## WHAT YOU SHOULD DO
All lines with the word "numpy" must be pulled from the entries below.

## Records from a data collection
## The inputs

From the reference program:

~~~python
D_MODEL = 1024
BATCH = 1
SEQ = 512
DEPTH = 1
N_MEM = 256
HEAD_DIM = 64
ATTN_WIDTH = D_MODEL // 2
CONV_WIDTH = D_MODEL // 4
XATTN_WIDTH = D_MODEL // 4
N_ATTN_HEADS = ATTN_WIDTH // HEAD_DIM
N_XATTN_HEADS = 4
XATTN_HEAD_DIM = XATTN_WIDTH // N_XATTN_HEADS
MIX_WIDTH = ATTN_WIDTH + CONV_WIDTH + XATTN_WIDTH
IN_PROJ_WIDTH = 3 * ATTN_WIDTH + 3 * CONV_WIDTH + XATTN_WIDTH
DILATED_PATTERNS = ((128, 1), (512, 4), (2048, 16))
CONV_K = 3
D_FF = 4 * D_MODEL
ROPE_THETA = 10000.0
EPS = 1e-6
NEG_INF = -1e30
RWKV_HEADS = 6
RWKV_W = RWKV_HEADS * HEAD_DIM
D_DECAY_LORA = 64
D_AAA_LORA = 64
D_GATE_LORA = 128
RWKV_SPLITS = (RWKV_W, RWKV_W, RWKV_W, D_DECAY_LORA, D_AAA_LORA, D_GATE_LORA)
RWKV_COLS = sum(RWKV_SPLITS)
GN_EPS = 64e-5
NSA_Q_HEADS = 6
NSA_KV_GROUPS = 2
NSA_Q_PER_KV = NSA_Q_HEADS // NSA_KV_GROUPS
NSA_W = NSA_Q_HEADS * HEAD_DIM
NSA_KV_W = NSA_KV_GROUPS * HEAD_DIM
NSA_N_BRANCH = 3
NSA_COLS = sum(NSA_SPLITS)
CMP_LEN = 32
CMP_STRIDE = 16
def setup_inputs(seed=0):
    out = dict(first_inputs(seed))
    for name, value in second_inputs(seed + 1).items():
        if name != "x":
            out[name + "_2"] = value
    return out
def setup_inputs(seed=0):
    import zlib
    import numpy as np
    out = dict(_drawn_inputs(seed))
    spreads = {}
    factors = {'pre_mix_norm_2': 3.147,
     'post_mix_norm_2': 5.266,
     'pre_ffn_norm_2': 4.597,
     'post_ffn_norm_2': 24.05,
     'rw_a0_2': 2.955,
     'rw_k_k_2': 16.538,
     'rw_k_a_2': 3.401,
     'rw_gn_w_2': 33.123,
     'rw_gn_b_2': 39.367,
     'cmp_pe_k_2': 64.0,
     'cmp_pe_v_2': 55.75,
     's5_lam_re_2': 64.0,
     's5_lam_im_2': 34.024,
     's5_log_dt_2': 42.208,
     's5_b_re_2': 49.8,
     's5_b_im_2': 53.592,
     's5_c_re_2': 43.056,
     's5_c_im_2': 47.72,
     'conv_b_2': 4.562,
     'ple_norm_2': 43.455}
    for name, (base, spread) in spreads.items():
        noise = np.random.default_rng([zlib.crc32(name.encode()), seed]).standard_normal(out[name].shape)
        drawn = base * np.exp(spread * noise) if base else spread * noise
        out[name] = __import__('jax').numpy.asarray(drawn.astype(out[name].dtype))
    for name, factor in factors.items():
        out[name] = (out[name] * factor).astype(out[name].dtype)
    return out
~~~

## TASK RESPONSE
    import numpy as np
        out[name] = __import__('jax').numpy.asarray(drawn.astype(out[name].dtype))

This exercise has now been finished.